▸ DATA FOR PROCESSING:
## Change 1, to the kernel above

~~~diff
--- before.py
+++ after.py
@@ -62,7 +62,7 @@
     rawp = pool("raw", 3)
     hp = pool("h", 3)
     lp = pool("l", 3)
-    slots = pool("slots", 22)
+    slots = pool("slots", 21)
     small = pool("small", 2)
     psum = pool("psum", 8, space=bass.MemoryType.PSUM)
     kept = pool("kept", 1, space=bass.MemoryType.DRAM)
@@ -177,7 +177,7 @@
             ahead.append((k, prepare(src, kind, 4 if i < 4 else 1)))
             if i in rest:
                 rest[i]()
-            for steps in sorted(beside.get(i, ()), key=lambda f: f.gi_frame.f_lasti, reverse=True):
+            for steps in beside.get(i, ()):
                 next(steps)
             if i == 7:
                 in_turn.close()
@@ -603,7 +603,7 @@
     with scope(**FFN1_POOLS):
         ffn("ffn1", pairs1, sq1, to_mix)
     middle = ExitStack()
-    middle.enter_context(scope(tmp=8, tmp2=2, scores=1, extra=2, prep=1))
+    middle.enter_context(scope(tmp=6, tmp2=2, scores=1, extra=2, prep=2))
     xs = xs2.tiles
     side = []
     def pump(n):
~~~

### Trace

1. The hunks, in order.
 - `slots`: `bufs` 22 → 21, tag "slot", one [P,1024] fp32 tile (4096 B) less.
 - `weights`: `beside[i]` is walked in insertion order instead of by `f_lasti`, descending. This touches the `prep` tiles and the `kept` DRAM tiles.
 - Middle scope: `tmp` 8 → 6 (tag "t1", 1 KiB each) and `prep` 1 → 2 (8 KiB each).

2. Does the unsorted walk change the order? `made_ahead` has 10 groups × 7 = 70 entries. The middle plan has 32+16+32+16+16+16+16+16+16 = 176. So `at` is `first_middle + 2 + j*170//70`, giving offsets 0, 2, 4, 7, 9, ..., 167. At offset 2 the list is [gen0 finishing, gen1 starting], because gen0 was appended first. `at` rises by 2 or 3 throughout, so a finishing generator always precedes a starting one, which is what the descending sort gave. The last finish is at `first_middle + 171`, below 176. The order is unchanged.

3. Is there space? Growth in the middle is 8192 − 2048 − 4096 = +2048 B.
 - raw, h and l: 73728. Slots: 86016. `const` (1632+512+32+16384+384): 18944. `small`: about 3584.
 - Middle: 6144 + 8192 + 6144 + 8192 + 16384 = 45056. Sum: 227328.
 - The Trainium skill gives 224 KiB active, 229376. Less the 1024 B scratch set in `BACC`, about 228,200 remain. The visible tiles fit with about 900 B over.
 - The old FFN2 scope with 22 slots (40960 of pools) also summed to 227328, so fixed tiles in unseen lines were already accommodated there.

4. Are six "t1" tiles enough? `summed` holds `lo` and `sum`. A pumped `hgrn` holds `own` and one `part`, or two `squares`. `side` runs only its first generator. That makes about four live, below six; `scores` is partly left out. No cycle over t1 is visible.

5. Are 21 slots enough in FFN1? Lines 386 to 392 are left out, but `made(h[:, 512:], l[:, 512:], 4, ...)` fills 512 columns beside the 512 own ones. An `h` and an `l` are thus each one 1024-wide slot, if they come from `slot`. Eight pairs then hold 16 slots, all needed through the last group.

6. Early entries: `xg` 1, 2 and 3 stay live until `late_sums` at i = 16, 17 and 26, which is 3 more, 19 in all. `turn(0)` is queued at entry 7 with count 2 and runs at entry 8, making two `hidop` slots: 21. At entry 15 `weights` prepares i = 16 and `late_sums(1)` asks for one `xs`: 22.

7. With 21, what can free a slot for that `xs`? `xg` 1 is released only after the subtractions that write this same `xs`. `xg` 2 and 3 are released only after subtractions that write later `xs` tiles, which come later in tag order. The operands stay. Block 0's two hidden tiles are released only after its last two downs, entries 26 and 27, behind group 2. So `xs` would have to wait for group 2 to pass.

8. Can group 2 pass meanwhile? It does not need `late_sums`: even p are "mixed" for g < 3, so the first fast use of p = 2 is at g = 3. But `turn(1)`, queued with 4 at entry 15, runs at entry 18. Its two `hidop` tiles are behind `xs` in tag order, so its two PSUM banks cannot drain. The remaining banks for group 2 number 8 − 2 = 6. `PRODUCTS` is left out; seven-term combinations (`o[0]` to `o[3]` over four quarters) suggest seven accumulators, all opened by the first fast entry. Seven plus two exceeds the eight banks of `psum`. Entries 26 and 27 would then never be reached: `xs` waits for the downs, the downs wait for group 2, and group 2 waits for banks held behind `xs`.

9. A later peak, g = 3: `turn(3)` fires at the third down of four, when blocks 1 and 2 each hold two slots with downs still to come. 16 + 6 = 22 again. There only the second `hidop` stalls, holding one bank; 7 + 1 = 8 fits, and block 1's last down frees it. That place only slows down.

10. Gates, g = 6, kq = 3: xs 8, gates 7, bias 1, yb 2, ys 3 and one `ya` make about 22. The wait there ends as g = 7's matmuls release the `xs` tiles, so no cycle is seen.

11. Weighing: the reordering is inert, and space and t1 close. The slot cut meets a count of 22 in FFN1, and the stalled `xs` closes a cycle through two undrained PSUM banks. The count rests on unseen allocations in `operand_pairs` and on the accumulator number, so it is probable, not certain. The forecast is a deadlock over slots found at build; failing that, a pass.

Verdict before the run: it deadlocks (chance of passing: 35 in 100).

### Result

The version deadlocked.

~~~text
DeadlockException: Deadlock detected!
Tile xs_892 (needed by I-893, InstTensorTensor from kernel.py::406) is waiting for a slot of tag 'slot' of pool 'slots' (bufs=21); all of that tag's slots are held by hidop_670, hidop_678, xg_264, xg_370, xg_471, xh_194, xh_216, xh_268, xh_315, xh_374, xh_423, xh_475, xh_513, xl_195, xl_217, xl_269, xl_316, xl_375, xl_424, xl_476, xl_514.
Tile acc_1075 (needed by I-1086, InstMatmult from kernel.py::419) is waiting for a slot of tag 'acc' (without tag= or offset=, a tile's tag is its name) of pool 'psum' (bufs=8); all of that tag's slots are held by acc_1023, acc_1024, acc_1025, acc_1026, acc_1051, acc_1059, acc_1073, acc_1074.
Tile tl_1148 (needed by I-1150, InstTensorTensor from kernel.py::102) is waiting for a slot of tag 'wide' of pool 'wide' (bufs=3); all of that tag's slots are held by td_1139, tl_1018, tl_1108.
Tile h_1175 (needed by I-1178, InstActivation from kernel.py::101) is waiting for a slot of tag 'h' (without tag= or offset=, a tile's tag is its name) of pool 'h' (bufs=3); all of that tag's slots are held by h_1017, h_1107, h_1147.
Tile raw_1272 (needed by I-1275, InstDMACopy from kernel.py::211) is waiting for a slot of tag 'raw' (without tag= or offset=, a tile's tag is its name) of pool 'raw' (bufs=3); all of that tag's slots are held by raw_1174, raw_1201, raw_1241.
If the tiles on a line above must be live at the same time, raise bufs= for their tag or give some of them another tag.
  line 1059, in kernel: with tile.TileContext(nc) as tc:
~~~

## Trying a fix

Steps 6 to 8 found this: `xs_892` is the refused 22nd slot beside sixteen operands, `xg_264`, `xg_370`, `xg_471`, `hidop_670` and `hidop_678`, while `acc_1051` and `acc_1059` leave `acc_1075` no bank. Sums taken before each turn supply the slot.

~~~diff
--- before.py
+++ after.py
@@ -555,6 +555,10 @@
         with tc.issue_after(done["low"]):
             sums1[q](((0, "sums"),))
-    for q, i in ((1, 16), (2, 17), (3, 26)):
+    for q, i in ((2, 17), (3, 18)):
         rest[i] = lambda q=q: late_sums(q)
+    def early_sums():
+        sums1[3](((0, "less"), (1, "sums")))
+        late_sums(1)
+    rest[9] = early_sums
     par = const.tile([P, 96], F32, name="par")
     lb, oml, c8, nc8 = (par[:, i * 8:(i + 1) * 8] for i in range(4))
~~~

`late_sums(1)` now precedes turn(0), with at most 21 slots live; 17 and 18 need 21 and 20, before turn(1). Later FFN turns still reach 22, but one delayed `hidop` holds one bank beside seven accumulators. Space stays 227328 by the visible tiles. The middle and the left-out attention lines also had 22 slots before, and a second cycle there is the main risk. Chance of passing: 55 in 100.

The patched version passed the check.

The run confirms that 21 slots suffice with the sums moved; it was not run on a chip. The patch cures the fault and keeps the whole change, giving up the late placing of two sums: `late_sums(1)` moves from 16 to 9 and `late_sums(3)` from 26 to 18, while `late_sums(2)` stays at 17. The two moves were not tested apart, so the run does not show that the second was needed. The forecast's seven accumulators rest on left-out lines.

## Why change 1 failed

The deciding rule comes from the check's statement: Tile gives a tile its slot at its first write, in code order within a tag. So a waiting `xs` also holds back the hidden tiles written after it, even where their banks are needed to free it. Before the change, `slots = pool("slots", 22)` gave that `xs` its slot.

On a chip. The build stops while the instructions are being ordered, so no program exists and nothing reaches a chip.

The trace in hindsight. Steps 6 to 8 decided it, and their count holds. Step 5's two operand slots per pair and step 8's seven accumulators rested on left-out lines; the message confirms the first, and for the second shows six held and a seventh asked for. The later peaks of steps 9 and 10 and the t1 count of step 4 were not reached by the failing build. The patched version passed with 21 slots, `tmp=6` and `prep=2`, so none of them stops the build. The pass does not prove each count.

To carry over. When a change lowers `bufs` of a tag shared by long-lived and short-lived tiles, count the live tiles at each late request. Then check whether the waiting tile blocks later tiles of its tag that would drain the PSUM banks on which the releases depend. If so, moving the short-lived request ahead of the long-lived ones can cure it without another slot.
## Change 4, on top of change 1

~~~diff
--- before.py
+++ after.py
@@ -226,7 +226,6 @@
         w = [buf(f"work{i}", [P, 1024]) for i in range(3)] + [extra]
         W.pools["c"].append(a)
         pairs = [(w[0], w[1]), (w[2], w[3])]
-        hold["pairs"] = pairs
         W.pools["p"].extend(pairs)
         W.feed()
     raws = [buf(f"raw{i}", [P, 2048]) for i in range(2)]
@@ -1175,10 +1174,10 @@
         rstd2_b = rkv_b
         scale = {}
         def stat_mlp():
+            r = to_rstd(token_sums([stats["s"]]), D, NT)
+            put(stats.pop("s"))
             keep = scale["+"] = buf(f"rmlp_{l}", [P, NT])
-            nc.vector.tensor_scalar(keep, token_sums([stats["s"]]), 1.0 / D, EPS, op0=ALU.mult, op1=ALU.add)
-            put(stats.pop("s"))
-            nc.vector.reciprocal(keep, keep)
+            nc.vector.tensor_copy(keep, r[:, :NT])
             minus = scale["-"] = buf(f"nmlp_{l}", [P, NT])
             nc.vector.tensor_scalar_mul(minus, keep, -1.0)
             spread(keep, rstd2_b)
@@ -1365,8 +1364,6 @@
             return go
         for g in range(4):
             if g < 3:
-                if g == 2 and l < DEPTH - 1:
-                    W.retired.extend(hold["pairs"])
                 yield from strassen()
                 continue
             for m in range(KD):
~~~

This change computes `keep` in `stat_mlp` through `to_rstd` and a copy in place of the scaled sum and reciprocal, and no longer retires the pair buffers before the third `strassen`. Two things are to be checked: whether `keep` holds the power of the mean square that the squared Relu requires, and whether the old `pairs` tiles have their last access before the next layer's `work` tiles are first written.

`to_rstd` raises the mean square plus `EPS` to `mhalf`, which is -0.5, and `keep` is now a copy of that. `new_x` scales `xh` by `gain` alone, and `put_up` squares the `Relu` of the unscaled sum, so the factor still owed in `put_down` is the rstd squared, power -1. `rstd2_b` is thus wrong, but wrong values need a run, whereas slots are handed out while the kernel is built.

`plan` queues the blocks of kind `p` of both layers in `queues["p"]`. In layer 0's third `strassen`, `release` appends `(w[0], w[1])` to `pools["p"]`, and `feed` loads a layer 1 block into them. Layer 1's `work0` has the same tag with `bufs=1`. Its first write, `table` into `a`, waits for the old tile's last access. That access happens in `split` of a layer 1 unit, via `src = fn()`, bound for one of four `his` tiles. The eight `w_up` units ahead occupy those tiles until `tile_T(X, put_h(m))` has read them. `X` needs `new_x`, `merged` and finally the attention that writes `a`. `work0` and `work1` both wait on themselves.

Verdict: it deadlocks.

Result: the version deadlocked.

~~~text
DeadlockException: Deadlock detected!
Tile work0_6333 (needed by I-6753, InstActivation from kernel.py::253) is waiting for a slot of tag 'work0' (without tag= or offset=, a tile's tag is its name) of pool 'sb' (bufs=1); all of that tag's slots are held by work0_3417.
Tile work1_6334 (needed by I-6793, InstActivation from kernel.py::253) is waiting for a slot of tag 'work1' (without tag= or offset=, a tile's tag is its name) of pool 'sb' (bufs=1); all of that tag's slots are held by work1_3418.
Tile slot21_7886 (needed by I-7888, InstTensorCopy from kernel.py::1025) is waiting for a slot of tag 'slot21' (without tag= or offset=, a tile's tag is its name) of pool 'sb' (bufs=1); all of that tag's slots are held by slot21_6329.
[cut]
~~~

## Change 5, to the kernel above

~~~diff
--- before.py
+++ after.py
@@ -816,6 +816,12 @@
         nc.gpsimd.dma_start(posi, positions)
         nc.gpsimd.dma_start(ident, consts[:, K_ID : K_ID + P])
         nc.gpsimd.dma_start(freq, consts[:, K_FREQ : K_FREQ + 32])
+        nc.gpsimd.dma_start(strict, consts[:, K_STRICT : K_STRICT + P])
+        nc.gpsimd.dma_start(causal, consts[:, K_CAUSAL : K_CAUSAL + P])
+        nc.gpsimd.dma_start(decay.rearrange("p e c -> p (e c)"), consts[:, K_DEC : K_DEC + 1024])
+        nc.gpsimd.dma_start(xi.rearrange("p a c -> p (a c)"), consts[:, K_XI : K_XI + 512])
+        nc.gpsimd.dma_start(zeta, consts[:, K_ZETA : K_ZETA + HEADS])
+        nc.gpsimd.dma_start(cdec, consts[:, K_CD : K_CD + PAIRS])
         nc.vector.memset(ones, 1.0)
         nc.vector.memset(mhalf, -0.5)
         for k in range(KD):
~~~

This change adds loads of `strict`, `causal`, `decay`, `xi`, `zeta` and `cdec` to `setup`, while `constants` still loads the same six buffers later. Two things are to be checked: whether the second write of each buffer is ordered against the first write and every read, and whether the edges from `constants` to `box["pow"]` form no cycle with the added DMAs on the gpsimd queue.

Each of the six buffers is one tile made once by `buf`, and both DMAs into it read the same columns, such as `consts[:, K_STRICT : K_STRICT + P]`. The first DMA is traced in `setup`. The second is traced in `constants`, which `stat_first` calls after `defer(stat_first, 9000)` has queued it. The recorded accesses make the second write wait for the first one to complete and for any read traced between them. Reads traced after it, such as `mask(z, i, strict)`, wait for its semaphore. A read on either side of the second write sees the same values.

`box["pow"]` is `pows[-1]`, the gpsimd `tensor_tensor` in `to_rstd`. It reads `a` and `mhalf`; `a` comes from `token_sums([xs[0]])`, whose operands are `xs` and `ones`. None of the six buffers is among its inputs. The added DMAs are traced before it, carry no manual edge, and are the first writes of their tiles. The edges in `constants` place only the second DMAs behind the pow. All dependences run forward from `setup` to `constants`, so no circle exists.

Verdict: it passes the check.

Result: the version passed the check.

▸ EXERCISE DETAILS: In the listing above, locate the line containing "-603,7 +603,7 @@" and the line containing "is walked in". Transcribe those two lines and everything between them, exactly as written.

▸ TASK ANSWER:
@@ -603,7 +603,7 @@
     with scope(**FFN1_POOLS):
         ffn("ffn1", pairs1, sq1, to_mix)
     middle = ExitStack()
-    middle.enter_context(scope(tmp=8, tmp2=2, scores=1, extra=2, prep=1))
+    middle.enter_context(scope(tmp=6, tmp2=2, scores=1, extra=2, prep=2))
     xs = xs2.tiles
     side = []
     def pump(n):
~~~

### Trace

1. The hunks, in order.
 - `slots`: `bufs` 22 → 21, tag "slot", one [P,1024] fp32 tile (4096 B) less.
 - `weights`: `beside[i]` is walked in insertion order instead of by `f_lasti`, descending. This touches the `prep` tiles and the `kept` DRAM tiles.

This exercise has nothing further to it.